-- Supplied information follows --
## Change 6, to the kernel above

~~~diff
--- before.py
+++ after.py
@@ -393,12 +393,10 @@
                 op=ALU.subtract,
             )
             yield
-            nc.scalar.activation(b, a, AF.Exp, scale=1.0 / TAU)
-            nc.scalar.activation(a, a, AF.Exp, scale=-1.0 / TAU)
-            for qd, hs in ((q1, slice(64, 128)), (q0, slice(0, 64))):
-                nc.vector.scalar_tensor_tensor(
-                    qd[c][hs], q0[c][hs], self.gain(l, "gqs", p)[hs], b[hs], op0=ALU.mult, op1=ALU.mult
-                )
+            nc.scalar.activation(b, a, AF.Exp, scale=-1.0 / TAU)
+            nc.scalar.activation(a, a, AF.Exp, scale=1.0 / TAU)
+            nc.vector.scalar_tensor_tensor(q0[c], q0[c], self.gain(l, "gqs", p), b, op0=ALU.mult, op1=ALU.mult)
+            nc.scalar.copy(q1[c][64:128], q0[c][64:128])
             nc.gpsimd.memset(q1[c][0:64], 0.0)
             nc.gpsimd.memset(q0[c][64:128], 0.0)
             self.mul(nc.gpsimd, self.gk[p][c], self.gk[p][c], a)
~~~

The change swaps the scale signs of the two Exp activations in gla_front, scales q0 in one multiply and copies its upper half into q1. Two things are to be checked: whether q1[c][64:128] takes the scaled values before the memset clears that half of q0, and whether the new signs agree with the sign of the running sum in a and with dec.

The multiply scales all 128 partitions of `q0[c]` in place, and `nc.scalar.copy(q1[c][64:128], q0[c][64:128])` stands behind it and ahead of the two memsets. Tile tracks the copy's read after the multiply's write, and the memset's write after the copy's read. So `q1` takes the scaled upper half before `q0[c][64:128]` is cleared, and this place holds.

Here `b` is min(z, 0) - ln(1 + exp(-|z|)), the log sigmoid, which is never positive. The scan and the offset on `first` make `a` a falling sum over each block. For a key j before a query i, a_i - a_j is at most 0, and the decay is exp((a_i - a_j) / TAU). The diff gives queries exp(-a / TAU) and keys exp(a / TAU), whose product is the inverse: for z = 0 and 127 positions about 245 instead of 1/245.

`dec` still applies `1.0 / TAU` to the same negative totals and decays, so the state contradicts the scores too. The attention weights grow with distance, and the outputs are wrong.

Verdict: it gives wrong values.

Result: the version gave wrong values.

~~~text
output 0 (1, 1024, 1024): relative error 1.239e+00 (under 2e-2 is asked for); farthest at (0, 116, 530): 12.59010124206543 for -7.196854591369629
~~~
-- Supplied information concluded --
● **Exercise prompt**
For this exercise, retype the entire listing exactly.

● **Solution below**
## Change 6, to the kernel above

~~~diff
--- before.py
+++ after.py
@@ -393,12 +393,10 @@
                 op=ALU.subtract,
             )
             yield
-            nc.scalar.activation(b, a, AF.Exp, scale=1.0 / TAU)
-            nc.scalar.activation(a, a, AF.Exp, scale=-1.0 / TAU)
-            for qd, hs in ((q1, slice(64, 128)), (q0, slice(0, 64))):
-                nc.vector.scalar_tensor_tensor(
-                    qd[c][hs], q0[c][hs], self.gain(l, "gqs", p)[hs], b[hs], op0=ALU.mult, op1=ALU.mult
-                )
+            nc.scalar.activation(b, a, AF.Exp, scale=-1.0 / TAU)
+            nc.scalar.activation(a, a, AF.Exp, scale=1.0 / TAU)
+            nc.vector.scalar_tensor_tensor(q0[c], q0[c], self.gain(l, "gqs", p), b, op0=ALU.mult, op1=ALU.mult)
+            nc.scalar.copy(q1[c][64:128], q0[c][64:128])
             nc.gpsimd.memset(q1[c][0:64], 0.0)
             nc.gpsimd.memset(q0[c][64:128], 0.0)
             self.mul(nc.gpsimd, self.gk[p][c], self.gk[p][c], a)
~~~

The change swaps the scale signs of the two Exp activations in gla_front, scales q0 in one multiply and copies its upper half into q1. Two things are to be checked: whether q1[c][64:128] takes the scaled values before the memset clears that half of q0, and whether the new signs agree with the sign of the running sum in a and with dec.

The multiply scales all 128 partitions of `q0[c]` in place, and `nc.scalar.copy(q1[c][64:128], q0[c][64:128])` stands behind it and ahead of the two memsets. Tile tracks the copy's read after the multiply's write, and the memset's write after the copy's read. So `q1` takes the scaled upper half before `q0[c][64:128]` is cleared, and this place holds.

Here `b` is min(z, 0) - ln(1 + exp(-|z|)), the log sigmoid, which is never positive. The scan and the offset on `first` make `a` a falling sum over each block. For a key j before a query i, a_i - a_j is at most 0, and the decay is exp((a_i - a_j) / TAU). The diff gives queries exp(-a / TAU) and keys exp(a / TAU), whose product is the inverse: for z = 0 and 127 positions about 245 instead of 1/245.

`dec` still applies `1.0 / TAU` to the same negative totals and decays, so the state contradicts the scores too. The attention weights grow with distance, and the outputs are wrong.

Verdict: it gives wrong values.

Result: the version gave wrong values.

~~~text
output 0 (1, 1024, 1024): relative error 1.239e+00 (under 2e-2 is asked for); farthest at (0, 116, 530): 12.59010124206543 for -7.196854591369629
~~~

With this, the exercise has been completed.